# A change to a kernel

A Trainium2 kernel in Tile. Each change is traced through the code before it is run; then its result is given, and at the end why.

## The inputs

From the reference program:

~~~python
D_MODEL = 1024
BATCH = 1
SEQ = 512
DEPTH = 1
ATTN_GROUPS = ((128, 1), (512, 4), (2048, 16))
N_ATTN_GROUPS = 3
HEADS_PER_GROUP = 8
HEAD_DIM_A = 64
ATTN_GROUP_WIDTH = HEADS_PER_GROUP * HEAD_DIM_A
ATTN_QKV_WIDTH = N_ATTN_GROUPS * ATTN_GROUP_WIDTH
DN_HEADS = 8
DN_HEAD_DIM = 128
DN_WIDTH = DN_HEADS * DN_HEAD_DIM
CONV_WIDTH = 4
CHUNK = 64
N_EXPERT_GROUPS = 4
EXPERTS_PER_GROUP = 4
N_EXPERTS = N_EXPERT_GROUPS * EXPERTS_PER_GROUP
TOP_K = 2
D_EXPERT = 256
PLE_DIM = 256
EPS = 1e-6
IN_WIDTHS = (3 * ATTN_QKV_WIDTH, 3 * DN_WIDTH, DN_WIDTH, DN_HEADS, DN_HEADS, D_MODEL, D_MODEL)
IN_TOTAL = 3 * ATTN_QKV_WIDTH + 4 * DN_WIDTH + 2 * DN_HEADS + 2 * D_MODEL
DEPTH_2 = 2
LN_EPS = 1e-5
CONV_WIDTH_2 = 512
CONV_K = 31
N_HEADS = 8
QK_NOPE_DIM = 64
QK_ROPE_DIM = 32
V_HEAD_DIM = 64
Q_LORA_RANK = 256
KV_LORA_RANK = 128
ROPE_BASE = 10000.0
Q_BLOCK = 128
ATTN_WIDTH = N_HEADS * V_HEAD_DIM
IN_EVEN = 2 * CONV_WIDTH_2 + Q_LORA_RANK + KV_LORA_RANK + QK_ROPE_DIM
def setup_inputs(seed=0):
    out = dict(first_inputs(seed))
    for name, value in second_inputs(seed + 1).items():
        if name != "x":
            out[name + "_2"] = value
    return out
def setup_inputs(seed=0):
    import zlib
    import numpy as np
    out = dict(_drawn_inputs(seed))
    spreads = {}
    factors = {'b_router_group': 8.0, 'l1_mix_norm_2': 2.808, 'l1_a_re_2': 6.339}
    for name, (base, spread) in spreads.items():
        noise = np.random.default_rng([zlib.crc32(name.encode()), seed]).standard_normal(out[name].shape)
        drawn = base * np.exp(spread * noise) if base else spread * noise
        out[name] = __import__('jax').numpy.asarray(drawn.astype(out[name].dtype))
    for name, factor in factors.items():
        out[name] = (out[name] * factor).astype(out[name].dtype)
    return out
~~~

• EXERCISE AIM: Beginning with the first line and ending with the last, copy the material above exactly.

• FINAL ANSWER:
# A change to a kernel

A Trainium2 kernel in Tile. Each change is traced through the code before it is run; then its result is given, and at the end why.

## The inputs

From the reference program:

~~~python
D_MODEL = 1024
BATCH = 1
SEQ = 512
DEPTH = 1
ATTN_GROUPS = ((128, 1), (512, 4), (2048, 16))
N_ATTN_GROUPS = 3
HEADS_PER_GROUP = 8
HEAD_DIM_A = 64
ATTN_GROUP_WIDTH = HEADS_PER_GROUP * HEAD_DIM_A
ATTN_QKV_WIDTH = N_ATTN_GROUPS * ATTN_GROUP_WIDTH
DN_HEADS = 8
DN_HEAD_DIM = 128
DN_WIDTH = DN_HEADS * DN_HEAD_DIM
CONV_WIDTH = 4
CHUNK = 64
N_EXPERT_GROUPS = 4
EXPERTS_PER_GROUP = 4
N_EXPERTS = N_EXPERT_GROUPS * EXPERTS_PER_GROUP
TOP_K = 2
D_EXPERT = 256
PLE_DIM = 256
EPS = 1e-6
IN_WIDTHS = (3 * ATTN_QKV_WIDTH, 3 * DN_WIDTH, DN_WIDTH, DN_HEADS, DN_HEADS, D_MODEL, D_MODEL)
IN_TOTAL = 3 * ATTN_QKV_WIDTH + 4 * DN_WIDTH + 2 * DN_HEADS + 2 * D_MODEL
DEPTH_2 = 2
LN_EPS = 1e-5
CONV_WIDTH_2 = 512
CONV_K = 31
N_HEADS = 8
QK_NOPE_DIM = 64
QK_ROPE_DIM = 32
V_HEAD_DIM = 64
Q_LORA_RANK = 256
KV_LORA_RANK = 128
ROPE_BASE = 10000.0
Q_BLOCK = 128
ATTN_WIDTH = N_HEADS * V_HEAD_DIM
IN_EVEN = 2 * CONV_WIDTH_2 + Q_LORA_RANK + KV_LORA_RANK + QK_ROPE_DIM
def setup_inputs(seed=0):
    out = dict(first_inputs(seed))
    for name, value in second_inputs(seed + 1).items():
        if name != "x":
            out[name + "_2"] = value
    return out
def setup_inputs(seed=0):
    import zlib
    import numpy as np
    out = dict(_drawn_inputs(seed))
    spreads = {}
    factors = {'b_router_group': 8.0, 'l1_mix_norm_2': 2.808, 'l1_a_re_2': 6.339}
    for name, (base, spread) in spreads.items():
        noise = np.random.default_rng([zlib.crc32(name.encode()), seed]).standard_normal(out[name].shape)
        drawn = base * np.exp(spread * noise) if base else spread * noise
        out[name] = __import__('jax').numpy.asarray(drawn.astype(out[name].dtype))
    for name, factor in factors.items():
        out[name] = (out[name] * factor).astype(out[name].dtype)
    return out
~~~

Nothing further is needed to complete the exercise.